#### [What is needed]
Among the lines below, a stretch begins at the one with "If the tiles" and ends at the one with "line 678, in". Repeat that stretch exactly, ends included.

#### [Records from a data source]
Content starts

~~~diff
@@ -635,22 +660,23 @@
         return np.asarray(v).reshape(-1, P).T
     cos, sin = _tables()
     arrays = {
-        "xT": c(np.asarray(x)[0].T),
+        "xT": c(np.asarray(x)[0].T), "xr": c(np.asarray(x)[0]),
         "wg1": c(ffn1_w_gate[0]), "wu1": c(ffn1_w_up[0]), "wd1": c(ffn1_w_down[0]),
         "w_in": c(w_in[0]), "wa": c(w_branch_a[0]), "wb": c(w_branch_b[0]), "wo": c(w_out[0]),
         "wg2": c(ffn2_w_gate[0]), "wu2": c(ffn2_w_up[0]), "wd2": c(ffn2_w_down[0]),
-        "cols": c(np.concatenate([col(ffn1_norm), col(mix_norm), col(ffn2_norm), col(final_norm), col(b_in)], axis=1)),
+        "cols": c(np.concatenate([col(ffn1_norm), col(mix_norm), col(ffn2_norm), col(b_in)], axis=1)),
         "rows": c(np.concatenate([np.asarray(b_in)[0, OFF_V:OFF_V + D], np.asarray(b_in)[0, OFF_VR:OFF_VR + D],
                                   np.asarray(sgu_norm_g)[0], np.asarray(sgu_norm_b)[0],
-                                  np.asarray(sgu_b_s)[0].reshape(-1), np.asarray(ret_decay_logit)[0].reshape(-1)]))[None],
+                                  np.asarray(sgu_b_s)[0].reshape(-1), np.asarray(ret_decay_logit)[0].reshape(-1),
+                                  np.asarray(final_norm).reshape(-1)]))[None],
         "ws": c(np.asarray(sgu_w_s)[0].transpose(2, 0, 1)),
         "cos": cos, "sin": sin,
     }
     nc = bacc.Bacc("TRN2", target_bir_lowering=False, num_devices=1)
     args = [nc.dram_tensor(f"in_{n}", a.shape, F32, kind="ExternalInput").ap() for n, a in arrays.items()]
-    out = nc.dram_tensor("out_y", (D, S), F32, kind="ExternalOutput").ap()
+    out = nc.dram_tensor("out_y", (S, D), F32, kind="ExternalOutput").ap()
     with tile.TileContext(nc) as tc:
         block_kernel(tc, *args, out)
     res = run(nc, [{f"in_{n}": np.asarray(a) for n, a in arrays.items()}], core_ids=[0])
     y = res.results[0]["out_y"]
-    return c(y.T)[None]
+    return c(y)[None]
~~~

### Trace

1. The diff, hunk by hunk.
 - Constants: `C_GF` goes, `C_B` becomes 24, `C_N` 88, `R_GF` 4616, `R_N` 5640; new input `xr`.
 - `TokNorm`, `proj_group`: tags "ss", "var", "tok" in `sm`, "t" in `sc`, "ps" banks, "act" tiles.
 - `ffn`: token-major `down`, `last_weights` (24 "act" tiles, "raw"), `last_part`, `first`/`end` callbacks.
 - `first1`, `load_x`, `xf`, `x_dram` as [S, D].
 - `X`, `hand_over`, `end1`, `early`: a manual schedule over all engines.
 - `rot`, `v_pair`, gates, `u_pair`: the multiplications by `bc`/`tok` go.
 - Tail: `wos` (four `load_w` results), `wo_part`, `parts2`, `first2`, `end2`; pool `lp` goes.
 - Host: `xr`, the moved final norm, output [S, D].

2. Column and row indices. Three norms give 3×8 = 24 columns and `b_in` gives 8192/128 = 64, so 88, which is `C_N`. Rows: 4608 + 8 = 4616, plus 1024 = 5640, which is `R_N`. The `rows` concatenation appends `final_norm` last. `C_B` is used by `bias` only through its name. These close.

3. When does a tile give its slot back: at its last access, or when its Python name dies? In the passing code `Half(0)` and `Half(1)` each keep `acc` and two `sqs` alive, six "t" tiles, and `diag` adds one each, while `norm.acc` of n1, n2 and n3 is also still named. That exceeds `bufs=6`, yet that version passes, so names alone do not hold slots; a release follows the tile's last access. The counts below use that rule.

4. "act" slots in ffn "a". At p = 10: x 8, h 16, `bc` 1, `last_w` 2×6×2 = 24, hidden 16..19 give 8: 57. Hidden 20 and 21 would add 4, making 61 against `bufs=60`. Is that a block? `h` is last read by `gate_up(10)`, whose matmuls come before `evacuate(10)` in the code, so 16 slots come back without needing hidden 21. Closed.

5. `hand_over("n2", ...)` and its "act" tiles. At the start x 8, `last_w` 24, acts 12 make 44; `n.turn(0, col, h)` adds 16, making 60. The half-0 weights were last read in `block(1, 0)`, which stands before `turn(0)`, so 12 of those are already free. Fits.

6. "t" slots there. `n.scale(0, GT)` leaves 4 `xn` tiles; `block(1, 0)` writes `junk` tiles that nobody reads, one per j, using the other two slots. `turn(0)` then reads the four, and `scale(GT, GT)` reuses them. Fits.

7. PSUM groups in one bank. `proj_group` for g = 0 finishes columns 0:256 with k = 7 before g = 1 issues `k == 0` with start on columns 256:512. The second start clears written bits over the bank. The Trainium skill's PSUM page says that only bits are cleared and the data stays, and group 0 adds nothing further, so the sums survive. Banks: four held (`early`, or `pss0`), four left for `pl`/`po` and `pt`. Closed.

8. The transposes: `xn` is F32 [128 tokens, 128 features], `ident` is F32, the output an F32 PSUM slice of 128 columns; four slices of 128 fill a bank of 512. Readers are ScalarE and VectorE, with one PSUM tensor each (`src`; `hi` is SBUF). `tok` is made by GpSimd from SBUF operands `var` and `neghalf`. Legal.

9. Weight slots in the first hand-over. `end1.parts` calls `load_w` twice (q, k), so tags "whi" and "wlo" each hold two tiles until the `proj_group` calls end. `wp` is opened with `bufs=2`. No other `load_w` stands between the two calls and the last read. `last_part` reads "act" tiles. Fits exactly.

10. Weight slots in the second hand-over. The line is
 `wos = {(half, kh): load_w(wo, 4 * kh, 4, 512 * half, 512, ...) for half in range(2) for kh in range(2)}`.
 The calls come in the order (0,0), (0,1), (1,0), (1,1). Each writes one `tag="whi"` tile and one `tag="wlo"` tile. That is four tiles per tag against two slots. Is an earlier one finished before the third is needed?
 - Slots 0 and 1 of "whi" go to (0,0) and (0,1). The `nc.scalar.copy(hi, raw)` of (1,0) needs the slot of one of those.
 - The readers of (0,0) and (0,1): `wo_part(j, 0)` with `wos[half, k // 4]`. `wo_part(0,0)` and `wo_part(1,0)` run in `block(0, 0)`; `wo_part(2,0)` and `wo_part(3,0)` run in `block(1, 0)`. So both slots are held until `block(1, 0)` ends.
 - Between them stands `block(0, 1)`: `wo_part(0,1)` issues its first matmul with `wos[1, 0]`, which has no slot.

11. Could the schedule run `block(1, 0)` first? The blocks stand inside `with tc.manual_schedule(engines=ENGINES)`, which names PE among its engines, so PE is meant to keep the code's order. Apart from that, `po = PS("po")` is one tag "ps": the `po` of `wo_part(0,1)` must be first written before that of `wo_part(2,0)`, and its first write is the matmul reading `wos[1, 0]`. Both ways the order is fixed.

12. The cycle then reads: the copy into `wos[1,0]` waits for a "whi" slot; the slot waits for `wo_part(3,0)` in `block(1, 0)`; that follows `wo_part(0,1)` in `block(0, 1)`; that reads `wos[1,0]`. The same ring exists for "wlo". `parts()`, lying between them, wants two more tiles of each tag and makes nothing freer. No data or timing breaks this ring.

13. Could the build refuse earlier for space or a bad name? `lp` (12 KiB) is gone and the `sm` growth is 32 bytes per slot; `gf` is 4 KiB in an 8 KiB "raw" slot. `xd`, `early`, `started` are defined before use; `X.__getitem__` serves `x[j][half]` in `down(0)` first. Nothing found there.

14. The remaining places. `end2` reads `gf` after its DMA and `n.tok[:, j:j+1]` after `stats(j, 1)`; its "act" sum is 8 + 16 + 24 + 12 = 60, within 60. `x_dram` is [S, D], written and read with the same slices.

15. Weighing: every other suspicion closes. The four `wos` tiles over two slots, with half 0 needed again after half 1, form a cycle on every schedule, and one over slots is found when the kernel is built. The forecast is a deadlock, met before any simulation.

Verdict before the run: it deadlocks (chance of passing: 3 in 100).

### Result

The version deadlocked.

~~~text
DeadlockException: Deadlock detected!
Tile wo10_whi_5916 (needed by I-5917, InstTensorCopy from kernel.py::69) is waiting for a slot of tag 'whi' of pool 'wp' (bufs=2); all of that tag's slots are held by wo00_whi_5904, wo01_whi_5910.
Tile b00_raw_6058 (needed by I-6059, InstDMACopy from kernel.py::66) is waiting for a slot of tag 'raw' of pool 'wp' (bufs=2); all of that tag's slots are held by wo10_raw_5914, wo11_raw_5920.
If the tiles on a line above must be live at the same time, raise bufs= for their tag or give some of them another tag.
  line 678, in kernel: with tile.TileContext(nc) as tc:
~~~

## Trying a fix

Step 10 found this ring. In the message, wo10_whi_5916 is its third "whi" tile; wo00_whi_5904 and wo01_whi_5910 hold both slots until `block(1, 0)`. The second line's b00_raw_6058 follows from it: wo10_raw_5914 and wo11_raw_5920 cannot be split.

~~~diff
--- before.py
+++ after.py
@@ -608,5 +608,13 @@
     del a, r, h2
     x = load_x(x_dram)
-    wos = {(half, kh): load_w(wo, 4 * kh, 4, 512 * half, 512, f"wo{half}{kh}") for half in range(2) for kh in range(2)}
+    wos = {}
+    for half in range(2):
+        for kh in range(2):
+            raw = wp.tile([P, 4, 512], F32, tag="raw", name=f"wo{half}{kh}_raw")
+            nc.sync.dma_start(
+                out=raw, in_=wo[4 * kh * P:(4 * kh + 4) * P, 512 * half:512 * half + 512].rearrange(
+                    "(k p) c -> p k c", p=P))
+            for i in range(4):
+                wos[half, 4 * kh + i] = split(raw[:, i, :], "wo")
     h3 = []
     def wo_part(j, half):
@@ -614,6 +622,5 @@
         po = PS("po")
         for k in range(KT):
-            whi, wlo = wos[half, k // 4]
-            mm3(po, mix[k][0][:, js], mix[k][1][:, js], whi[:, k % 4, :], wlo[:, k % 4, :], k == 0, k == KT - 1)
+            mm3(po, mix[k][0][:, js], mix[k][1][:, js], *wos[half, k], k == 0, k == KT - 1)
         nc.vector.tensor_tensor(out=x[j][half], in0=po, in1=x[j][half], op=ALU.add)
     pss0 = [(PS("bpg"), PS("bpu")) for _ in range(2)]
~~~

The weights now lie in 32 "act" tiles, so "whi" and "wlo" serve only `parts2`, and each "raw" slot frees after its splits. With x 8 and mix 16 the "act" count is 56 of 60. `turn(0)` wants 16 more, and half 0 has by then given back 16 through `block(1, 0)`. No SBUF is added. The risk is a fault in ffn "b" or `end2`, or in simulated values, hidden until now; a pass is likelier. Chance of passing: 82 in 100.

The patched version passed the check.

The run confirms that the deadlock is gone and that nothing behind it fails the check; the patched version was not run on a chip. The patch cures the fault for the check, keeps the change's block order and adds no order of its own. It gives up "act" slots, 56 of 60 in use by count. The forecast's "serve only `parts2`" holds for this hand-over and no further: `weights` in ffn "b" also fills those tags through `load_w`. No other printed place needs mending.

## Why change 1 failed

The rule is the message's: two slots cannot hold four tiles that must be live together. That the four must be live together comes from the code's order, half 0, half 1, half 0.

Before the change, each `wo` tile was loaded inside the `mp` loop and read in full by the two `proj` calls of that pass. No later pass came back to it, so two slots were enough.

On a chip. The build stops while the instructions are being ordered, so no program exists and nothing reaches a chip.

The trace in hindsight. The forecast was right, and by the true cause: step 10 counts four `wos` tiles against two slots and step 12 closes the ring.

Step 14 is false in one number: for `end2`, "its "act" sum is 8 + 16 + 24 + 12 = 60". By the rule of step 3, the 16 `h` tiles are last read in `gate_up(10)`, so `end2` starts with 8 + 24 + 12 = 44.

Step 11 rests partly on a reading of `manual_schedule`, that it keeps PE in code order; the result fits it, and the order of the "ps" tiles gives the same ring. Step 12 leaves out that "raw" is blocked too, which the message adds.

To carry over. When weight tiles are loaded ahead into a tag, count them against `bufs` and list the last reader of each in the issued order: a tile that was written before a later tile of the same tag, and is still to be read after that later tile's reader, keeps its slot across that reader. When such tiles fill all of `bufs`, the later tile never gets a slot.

Content ends

#### [Result of the exercise]
If the tiles on a line above must be live at the same time, raise bufs= for their tag or give some of them another tag.
  line 678, in kernel: with tile.TileContext(nc) as tc:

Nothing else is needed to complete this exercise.